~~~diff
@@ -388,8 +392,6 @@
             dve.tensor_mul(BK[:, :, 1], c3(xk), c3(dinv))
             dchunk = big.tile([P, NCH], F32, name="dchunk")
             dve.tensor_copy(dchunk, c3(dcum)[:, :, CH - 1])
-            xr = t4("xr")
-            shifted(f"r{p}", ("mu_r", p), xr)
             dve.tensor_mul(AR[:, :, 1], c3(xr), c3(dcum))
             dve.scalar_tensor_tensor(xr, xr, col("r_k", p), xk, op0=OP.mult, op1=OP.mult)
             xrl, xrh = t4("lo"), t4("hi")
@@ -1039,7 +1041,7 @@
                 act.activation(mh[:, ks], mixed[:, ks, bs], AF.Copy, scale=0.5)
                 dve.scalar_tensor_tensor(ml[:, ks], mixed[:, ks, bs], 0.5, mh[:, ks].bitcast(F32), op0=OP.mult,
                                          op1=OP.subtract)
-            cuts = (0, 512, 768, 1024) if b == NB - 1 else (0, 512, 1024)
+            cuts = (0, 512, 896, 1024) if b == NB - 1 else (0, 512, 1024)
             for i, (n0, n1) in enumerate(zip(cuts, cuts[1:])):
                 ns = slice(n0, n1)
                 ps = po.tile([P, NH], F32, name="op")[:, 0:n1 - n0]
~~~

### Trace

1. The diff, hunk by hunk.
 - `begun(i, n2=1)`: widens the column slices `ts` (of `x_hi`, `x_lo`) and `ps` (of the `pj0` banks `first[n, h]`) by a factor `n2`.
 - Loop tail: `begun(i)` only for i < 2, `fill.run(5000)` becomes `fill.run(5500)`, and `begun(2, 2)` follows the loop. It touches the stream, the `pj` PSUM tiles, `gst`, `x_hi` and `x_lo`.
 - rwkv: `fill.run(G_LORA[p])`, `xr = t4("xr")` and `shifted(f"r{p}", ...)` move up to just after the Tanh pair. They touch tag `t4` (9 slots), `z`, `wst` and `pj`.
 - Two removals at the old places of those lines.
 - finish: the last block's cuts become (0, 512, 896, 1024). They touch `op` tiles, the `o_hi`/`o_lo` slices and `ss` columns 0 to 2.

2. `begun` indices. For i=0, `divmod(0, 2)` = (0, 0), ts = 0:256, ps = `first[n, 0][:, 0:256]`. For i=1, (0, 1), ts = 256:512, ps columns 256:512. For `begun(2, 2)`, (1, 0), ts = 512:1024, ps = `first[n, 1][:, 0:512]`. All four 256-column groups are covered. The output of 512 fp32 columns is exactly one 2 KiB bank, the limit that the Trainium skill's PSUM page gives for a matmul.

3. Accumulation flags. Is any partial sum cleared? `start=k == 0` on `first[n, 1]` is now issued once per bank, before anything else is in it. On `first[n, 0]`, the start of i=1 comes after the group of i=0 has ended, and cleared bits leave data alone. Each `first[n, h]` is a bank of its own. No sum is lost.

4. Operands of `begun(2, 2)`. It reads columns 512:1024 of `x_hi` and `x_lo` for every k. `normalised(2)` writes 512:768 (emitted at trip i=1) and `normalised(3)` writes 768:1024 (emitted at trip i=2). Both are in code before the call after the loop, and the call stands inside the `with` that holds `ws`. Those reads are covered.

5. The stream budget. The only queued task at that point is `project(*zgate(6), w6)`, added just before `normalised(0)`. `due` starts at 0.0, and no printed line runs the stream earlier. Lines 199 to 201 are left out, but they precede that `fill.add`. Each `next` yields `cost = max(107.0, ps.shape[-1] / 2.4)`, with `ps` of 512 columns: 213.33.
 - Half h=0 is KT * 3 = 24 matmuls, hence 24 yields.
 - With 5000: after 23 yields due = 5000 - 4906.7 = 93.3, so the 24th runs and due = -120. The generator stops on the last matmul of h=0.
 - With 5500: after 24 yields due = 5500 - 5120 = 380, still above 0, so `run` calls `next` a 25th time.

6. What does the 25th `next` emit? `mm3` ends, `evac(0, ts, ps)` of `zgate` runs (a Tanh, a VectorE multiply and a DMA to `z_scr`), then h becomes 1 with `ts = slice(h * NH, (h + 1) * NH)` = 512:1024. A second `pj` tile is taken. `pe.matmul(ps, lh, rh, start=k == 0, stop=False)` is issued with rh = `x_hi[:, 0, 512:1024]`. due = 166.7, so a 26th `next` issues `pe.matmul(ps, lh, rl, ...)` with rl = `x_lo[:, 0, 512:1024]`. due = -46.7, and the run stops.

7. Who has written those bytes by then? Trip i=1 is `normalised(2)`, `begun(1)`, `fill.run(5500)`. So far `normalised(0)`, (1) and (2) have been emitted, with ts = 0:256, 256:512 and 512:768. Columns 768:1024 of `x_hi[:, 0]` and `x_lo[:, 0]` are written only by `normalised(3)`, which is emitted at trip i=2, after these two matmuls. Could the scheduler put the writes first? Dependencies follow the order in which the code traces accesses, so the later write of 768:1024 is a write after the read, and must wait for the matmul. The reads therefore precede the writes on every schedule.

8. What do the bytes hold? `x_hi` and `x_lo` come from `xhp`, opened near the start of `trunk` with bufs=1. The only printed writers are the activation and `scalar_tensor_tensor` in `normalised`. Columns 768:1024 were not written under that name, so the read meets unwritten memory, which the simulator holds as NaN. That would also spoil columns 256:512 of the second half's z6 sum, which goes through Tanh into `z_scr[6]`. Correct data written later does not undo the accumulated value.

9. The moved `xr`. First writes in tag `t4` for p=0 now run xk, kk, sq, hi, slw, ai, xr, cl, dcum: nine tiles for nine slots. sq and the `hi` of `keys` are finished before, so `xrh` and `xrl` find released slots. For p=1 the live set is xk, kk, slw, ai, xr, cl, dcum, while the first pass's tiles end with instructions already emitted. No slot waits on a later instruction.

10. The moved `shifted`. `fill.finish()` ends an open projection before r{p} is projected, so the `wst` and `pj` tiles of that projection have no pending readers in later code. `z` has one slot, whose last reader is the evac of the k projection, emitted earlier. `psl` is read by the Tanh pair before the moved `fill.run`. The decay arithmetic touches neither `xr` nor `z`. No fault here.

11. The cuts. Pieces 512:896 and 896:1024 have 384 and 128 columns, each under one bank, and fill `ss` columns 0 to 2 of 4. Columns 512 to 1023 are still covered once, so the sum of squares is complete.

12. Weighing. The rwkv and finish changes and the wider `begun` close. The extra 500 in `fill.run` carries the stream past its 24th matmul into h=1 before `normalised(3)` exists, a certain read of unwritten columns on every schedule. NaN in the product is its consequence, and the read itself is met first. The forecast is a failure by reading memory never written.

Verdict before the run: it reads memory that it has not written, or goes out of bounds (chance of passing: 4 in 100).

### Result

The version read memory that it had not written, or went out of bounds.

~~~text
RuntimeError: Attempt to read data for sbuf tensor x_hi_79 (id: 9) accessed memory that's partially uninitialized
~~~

_ _ _ _ _

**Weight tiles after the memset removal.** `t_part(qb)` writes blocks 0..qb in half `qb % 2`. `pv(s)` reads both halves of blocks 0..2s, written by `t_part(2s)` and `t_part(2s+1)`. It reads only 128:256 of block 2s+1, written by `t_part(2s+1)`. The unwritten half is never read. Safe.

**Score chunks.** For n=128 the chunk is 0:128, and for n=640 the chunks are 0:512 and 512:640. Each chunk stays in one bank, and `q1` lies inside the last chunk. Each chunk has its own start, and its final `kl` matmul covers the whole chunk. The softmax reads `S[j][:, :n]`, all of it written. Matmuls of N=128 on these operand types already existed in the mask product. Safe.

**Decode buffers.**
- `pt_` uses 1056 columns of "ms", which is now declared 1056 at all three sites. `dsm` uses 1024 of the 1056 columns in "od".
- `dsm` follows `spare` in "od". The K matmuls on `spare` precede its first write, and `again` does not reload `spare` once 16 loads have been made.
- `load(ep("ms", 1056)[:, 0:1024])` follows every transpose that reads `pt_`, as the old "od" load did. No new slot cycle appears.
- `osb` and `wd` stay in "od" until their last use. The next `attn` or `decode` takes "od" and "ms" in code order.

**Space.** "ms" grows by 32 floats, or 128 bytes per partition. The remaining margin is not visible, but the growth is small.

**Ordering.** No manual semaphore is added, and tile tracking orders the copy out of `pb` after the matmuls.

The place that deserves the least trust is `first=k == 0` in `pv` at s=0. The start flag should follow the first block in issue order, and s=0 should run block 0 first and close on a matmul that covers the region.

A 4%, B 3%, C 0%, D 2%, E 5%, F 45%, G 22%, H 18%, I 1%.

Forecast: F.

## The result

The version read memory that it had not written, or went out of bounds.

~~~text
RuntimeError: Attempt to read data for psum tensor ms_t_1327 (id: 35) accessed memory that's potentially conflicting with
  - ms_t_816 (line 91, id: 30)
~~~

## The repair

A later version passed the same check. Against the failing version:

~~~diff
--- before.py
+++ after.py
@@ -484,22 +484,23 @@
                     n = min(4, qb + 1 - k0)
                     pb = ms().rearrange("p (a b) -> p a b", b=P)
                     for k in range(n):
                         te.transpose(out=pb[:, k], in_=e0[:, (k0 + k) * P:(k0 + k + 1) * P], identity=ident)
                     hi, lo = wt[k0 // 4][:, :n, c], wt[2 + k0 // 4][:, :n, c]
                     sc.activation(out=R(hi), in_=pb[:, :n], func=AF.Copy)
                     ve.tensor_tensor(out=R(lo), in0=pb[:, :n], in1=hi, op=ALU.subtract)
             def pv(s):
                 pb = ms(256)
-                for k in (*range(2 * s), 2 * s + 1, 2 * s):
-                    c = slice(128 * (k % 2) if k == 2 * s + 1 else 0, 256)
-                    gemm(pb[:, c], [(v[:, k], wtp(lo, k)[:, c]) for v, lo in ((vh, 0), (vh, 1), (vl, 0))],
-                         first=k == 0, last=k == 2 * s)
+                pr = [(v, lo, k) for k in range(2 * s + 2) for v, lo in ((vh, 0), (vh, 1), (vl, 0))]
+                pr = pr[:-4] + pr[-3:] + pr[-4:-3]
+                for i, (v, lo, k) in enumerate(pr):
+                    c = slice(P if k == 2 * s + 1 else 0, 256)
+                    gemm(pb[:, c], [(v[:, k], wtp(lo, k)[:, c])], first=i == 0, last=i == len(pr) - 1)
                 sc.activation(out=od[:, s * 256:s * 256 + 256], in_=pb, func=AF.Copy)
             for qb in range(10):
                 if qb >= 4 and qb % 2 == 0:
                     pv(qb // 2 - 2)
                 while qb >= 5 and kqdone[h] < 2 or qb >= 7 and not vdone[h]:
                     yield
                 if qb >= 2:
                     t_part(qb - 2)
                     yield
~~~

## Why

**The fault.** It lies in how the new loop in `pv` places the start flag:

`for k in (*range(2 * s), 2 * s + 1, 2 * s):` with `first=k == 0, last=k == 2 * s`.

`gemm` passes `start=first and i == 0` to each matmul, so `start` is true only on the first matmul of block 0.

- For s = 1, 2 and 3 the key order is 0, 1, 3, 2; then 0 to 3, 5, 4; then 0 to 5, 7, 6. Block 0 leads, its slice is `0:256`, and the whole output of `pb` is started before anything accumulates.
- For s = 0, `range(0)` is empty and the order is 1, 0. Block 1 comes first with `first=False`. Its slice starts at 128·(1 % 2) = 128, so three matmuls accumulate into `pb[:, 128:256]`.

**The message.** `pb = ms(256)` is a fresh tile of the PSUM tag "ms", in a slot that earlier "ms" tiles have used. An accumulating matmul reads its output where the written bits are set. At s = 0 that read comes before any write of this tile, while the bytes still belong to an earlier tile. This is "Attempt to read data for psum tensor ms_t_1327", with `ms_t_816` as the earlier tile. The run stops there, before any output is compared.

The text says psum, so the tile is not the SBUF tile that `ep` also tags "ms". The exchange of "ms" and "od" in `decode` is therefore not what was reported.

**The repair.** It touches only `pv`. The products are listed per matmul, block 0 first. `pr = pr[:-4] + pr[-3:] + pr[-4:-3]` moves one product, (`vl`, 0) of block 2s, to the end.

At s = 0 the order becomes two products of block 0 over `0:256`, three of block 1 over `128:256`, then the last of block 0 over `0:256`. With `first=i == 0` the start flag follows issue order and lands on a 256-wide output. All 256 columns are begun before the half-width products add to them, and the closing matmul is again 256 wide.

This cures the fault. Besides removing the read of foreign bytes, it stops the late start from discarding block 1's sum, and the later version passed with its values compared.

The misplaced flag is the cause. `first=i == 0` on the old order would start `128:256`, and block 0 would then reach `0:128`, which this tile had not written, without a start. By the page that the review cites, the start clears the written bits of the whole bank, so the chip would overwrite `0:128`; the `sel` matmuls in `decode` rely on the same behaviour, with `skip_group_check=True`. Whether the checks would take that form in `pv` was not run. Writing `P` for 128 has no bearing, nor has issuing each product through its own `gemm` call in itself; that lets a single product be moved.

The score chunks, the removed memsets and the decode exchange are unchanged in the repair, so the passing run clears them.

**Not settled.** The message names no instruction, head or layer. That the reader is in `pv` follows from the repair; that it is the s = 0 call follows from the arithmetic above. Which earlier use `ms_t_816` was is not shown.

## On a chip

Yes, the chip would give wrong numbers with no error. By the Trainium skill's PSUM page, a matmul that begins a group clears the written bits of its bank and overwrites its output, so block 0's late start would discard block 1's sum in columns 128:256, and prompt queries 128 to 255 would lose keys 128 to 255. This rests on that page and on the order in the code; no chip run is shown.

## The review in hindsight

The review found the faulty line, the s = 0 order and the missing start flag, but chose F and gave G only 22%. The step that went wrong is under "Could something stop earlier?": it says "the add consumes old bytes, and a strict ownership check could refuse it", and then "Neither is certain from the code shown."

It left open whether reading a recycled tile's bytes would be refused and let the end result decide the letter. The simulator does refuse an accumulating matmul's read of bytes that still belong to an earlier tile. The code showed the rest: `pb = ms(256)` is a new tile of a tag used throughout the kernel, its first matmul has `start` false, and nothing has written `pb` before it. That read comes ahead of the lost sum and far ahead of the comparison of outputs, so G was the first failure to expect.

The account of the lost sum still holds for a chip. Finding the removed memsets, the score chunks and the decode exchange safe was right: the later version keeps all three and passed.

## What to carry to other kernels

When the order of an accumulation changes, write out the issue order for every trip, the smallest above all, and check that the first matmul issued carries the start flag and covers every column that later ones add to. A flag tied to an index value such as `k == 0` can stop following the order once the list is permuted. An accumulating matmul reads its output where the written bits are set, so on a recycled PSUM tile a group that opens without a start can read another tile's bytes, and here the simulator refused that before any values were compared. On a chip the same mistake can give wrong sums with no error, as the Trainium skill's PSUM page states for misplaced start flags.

_ _ _ _ _

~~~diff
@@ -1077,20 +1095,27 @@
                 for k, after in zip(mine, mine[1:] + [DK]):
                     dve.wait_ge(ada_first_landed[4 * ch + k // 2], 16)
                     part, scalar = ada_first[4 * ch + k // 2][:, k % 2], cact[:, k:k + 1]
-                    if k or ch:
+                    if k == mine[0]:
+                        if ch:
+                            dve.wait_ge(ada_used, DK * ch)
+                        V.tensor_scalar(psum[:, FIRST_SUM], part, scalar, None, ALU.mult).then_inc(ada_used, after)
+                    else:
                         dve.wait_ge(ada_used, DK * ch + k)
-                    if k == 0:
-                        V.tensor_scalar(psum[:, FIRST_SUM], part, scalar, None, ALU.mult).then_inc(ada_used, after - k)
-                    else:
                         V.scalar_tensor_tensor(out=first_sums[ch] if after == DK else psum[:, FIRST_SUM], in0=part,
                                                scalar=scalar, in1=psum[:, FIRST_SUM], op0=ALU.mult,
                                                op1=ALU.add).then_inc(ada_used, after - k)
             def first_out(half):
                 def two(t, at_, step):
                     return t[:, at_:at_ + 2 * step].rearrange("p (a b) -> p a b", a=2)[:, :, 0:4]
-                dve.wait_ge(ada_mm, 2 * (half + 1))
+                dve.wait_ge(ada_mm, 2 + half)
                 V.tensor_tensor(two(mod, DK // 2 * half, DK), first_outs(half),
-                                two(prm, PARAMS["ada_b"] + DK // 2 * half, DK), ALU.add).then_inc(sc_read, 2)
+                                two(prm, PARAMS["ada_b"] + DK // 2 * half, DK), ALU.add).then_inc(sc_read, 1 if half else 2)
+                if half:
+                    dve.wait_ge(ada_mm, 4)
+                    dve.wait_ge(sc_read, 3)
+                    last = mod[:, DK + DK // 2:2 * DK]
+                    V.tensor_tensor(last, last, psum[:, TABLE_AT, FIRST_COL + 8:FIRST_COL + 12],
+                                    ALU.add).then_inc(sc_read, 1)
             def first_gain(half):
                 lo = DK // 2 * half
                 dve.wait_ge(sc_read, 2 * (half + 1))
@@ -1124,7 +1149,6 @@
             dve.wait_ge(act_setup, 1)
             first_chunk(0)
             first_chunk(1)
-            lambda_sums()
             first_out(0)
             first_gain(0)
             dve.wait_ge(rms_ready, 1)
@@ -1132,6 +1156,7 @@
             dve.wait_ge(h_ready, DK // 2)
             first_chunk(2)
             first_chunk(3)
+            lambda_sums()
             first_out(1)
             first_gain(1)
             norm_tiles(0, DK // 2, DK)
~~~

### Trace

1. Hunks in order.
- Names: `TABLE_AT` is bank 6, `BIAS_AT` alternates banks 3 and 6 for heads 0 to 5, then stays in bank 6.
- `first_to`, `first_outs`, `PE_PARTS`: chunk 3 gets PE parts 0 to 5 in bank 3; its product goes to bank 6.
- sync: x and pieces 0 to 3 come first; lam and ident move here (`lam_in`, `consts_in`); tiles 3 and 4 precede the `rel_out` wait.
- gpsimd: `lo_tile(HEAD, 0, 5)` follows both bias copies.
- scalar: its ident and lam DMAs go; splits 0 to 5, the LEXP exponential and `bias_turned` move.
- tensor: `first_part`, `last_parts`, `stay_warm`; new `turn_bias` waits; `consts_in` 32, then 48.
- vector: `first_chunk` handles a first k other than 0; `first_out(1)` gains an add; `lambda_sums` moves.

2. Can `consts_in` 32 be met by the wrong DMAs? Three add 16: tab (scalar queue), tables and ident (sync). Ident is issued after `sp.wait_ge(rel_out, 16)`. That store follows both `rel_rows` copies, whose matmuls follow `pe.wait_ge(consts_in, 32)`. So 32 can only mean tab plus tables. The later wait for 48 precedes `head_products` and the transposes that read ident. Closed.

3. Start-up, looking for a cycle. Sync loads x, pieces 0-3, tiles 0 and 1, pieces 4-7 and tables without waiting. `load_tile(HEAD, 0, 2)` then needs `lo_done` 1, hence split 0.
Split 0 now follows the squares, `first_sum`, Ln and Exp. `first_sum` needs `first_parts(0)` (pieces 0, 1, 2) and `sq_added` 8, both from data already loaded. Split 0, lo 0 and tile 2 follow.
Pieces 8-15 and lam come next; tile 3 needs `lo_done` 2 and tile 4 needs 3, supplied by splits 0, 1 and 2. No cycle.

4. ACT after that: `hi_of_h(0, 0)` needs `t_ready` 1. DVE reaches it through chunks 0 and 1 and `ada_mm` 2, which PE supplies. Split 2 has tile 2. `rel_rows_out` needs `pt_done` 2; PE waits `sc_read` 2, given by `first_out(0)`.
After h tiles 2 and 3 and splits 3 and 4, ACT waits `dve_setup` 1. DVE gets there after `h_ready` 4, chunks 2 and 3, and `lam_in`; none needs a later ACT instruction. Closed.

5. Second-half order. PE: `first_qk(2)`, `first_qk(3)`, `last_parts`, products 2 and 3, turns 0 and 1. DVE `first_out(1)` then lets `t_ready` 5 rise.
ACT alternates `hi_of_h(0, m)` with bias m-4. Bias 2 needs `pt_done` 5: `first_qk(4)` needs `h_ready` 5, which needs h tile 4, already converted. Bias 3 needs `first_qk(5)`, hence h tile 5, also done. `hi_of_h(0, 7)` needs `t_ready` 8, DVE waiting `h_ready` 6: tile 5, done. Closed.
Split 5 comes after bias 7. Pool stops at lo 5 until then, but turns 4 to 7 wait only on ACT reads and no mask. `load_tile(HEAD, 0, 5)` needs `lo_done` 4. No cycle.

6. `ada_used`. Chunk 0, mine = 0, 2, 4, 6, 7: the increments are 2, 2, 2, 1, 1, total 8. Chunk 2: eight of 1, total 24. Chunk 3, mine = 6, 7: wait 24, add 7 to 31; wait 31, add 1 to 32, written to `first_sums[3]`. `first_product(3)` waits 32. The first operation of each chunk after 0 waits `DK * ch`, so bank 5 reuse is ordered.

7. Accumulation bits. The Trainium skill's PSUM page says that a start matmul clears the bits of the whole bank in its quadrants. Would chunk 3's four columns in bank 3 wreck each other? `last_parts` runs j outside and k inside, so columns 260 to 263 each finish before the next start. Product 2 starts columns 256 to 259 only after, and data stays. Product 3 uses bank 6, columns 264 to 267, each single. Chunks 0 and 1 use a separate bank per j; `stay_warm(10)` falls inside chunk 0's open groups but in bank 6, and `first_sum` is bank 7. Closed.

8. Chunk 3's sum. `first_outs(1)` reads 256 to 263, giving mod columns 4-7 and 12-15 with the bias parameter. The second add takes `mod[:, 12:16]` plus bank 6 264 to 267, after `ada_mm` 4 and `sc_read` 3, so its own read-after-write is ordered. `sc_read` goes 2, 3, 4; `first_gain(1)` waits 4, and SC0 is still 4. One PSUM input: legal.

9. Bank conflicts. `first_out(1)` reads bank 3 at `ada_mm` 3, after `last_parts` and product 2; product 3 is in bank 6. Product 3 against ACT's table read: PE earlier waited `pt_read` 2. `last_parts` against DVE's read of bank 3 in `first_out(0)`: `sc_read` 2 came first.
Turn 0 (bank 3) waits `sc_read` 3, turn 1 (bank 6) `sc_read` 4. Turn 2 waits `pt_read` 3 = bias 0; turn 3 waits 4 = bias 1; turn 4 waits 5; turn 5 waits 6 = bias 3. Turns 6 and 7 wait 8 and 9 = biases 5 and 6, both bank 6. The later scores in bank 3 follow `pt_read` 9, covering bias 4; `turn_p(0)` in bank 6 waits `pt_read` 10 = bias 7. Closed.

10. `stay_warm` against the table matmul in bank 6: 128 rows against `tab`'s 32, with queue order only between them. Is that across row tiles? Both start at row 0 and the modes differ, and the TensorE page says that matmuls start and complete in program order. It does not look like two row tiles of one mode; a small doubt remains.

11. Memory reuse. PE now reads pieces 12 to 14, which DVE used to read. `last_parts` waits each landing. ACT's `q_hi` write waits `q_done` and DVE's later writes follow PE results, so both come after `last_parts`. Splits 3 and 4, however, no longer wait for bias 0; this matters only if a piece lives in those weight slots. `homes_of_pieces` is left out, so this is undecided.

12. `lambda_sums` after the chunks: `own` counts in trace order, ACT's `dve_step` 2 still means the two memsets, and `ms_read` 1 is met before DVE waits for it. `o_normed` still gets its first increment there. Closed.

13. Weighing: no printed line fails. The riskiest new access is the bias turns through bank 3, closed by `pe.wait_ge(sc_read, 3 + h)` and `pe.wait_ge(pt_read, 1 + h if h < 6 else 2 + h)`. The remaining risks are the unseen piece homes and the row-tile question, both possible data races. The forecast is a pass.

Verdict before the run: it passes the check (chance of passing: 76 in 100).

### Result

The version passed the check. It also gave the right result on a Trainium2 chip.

_ _ _ _ _

● To do:
From the listing above, output exactly the run of lines that starts with the line containing "5, done. Closed." and ends with the line containing "Split 5 comes".

● Response for this exercise:
ACT alternates `hi_of_h(0, m)` with bias m-4. Bias 2 needs `pt_done` 5: `first_qk(4)` needs `h_ready` 5, which needs h tile 4, already converted. Bias 3 needs `first_qk(5)`, hence h tile 5, also done. `hi_of_h(0, 7)` needs `t_ready` 8, DVE waiting `h_ready` 6: tile 5, done. Closed.
Split 5 comes after bias 7. Pool stops at lo 5 until then, but turns 4 to 7 wait only on ACT reads and no mask. `load_tile(HEAD, 0, 5)` needs `lo_done` 4. No cycle.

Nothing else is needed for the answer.